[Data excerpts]
********************
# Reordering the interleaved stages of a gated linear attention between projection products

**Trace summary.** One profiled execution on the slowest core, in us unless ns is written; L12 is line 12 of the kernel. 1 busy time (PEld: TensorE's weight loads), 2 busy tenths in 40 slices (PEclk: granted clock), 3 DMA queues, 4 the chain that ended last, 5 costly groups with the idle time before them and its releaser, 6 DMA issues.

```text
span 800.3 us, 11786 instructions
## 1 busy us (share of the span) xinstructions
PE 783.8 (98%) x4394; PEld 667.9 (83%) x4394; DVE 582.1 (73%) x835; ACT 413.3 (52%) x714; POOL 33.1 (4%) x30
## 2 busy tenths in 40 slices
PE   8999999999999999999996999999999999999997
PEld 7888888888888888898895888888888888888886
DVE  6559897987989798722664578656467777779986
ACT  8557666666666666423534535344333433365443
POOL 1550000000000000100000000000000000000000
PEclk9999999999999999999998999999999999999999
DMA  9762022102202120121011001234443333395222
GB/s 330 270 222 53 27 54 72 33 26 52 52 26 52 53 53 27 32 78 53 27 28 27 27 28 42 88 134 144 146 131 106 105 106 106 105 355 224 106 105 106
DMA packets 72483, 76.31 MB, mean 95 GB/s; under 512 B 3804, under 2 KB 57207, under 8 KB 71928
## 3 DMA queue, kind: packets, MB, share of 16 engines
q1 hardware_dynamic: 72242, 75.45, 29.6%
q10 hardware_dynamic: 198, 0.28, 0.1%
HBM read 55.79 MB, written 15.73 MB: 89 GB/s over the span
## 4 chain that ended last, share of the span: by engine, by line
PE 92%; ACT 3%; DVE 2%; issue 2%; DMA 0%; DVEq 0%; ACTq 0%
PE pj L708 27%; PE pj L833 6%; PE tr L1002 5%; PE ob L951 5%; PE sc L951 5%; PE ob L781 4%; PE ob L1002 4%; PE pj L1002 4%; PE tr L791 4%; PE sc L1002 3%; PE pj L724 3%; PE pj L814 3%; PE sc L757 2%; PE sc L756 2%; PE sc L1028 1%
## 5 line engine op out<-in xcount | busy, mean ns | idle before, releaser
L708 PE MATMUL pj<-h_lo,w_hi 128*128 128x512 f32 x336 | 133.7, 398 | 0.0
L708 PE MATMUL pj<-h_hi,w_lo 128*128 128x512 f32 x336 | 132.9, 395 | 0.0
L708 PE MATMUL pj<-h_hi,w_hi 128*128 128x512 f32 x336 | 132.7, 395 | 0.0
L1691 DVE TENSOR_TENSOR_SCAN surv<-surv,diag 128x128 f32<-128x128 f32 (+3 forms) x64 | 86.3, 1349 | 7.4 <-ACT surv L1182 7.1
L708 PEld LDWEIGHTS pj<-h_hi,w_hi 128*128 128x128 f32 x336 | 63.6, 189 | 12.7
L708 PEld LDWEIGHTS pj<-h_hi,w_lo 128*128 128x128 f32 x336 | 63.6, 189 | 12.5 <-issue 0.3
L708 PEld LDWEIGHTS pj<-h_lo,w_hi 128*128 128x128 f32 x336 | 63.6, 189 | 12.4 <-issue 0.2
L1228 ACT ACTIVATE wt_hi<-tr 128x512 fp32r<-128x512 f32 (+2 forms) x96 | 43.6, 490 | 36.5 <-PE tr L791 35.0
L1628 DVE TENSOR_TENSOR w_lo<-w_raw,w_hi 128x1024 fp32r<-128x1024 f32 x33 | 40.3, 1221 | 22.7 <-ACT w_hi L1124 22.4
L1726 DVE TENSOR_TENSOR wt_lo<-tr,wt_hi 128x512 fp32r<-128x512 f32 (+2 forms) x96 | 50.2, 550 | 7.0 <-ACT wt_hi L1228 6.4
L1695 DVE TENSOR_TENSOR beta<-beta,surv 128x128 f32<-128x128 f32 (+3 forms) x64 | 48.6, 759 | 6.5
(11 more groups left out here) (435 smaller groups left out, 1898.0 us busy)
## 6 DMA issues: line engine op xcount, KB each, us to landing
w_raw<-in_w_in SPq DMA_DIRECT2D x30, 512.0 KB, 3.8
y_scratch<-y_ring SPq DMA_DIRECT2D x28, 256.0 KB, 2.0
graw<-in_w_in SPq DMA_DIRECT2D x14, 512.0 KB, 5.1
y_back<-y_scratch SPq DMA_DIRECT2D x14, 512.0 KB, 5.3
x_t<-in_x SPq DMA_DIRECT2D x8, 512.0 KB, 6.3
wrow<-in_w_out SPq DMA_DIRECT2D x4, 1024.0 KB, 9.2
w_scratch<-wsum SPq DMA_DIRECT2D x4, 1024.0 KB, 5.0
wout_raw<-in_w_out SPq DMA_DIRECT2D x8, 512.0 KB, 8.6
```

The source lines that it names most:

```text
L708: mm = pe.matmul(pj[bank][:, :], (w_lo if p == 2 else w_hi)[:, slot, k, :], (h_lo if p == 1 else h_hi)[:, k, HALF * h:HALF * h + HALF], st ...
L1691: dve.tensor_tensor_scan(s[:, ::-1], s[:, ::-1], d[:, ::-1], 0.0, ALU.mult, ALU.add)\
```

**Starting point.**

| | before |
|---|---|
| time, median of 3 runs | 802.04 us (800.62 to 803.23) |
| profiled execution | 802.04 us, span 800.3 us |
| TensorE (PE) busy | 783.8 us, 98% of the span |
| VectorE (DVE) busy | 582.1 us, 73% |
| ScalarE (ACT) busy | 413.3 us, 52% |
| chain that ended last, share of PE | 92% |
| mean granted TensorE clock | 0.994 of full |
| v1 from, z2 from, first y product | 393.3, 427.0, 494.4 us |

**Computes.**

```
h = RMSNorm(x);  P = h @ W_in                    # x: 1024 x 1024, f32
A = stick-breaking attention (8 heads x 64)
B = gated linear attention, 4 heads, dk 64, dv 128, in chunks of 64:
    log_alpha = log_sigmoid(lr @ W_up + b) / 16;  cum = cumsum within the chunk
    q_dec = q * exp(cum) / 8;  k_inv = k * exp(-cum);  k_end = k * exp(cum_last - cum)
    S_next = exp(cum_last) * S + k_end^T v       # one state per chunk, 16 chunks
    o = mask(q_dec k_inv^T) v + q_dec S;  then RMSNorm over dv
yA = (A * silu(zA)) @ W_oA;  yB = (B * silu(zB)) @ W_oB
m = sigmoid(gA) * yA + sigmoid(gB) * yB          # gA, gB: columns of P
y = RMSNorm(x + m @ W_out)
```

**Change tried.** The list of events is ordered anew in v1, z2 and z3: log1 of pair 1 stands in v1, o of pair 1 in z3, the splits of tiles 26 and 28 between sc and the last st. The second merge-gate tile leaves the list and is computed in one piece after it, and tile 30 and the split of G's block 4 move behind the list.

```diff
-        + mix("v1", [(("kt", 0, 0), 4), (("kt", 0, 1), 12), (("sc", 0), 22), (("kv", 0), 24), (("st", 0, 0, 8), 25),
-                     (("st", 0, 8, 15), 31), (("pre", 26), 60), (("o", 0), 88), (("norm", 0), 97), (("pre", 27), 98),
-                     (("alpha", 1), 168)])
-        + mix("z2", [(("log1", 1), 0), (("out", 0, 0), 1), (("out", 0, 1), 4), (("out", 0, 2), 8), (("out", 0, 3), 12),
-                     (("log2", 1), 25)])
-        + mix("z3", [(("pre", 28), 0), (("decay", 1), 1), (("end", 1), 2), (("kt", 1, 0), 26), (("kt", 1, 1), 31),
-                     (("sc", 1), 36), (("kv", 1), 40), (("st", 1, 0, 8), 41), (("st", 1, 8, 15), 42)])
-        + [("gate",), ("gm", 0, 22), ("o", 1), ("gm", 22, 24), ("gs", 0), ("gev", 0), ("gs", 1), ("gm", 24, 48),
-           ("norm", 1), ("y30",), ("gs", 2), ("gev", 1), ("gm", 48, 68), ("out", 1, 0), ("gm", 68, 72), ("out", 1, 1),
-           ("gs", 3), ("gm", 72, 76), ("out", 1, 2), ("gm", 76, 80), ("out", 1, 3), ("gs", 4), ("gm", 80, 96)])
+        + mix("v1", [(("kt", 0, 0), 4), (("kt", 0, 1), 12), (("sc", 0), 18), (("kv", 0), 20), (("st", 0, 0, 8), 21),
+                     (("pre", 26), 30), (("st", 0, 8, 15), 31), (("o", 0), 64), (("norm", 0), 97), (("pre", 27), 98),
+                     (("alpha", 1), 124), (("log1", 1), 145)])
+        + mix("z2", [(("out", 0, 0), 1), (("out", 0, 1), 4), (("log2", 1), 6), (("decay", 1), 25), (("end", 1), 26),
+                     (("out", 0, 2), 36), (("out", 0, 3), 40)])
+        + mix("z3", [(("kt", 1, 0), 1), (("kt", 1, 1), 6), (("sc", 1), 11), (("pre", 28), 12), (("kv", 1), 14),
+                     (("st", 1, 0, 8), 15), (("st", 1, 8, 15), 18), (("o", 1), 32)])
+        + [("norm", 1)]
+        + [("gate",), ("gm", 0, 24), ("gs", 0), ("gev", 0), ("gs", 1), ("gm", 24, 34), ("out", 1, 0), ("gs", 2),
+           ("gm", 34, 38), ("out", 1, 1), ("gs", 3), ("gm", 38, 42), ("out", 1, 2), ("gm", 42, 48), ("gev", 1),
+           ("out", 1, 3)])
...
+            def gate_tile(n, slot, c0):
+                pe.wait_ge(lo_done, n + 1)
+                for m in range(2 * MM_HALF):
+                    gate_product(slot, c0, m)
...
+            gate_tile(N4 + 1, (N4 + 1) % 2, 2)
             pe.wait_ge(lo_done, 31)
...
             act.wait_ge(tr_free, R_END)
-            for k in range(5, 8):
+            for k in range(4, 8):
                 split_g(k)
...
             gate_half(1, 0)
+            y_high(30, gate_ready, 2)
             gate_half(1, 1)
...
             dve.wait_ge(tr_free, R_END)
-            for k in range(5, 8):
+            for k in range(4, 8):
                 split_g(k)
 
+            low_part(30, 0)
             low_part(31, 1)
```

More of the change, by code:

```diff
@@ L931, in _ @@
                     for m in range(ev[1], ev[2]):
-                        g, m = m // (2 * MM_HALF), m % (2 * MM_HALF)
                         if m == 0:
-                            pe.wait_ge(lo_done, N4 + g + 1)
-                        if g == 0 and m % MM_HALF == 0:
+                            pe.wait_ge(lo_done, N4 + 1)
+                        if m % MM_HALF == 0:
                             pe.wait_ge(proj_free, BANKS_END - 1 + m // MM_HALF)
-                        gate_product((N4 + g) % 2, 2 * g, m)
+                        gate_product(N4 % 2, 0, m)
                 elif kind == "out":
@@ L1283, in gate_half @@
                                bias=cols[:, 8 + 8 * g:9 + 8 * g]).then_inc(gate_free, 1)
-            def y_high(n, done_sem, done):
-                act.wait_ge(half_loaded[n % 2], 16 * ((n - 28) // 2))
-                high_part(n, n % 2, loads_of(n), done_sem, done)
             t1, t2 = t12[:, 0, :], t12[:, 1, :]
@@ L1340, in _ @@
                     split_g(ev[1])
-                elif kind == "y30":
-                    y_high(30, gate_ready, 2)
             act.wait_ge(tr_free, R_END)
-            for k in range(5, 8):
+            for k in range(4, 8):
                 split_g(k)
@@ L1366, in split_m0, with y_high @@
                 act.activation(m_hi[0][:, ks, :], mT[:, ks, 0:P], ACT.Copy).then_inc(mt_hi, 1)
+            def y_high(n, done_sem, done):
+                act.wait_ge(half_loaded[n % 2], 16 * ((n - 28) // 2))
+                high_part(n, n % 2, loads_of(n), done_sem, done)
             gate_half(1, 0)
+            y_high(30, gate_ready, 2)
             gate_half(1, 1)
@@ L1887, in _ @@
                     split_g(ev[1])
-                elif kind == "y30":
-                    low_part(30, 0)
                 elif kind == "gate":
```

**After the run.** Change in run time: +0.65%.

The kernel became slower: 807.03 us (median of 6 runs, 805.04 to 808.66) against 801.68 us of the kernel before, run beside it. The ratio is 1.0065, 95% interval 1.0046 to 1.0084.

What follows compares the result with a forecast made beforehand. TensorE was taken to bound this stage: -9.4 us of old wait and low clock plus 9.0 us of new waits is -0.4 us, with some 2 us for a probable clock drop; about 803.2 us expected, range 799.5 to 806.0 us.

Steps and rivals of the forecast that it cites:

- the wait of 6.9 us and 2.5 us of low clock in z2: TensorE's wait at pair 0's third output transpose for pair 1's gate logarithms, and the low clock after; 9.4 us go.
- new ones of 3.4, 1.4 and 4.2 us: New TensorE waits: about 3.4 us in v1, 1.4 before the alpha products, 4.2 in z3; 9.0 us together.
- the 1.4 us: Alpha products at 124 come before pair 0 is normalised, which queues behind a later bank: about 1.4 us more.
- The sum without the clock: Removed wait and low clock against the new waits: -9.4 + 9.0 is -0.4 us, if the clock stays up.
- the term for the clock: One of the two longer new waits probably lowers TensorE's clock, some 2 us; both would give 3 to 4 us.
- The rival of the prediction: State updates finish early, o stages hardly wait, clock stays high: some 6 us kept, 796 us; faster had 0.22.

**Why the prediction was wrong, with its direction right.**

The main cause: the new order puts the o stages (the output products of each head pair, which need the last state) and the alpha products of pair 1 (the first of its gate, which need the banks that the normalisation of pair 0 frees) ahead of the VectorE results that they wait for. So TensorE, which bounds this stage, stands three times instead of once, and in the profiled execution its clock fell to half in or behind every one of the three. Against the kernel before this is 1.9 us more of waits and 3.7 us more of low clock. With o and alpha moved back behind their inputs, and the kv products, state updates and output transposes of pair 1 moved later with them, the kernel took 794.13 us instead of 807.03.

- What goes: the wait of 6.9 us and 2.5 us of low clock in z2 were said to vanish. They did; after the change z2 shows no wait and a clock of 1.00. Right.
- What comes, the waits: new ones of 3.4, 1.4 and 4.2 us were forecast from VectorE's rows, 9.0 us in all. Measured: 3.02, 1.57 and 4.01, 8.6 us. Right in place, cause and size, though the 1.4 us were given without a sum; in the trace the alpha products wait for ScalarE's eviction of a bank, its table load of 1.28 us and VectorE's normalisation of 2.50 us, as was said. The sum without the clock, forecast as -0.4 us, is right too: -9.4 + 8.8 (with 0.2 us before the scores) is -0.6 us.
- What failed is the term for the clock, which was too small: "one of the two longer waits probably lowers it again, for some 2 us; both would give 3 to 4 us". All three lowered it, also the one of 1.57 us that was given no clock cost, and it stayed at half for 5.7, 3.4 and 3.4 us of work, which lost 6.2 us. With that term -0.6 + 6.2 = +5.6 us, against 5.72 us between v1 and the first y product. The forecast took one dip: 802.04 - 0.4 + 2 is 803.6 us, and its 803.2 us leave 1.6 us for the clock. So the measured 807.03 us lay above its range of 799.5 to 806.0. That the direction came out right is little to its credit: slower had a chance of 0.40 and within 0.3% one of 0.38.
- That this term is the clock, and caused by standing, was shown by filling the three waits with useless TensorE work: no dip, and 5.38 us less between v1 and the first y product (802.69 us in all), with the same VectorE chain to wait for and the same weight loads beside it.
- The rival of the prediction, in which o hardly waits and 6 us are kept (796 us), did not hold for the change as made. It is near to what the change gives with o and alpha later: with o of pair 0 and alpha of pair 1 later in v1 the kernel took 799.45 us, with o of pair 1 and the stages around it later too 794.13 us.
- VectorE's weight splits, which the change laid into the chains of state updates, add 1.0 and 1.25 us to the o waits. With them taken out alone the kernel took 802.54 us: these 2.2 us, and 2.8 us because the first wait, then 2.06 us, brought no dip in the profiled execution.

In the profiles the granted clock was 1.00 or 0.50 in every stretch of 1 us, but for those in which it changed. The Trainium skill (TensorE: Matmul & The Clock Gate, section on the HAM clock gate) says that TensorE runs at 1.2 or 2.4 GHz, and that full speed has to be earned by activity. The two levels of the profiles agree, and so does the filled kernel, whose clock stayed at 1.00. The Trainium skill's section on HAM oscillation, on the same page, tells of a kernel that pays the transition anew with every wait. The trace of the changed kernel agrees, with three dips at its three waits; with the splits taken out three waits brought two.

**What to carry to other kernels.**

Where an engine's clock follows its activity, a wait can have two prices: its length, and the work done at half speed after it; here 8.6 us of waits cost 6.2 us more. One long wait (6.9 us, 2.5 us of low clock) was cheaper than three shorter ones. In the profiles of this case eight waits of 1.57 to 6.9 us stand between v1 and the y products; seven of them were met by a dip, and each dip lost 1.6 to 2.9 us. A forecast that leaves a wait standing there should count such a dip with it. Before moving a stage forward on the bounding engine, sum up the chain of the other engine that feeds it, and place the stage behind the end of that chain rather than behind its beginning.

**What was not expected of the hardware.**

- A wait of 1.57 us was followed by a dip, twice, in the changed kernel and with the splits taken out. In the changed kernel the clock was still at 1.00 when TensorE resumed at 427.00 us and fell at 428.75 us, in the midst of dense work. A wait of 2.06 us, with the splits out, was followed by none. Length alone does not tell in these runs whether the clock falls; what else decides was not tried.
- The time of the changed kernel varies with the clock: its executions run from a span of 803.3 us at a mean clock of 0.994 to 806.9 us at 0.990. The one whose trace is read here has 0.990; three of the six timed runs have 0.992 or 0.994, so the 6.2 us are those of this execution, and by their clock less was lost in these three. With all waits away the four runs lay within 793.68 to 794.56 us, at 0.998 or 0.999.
********************
Where a line of the records includes "expected", copy it.

What follows compares the result with a forecast made beforehand. TensorE was taken to bound this stage: -9.4 us of old wait and low clock plus 9.0 us of new waits is -0.4 us, with some 2 us for a probable clock drop; about 803.2 us expected, range 799.5 to 806.0 us.
**What was not expected of the hardware.**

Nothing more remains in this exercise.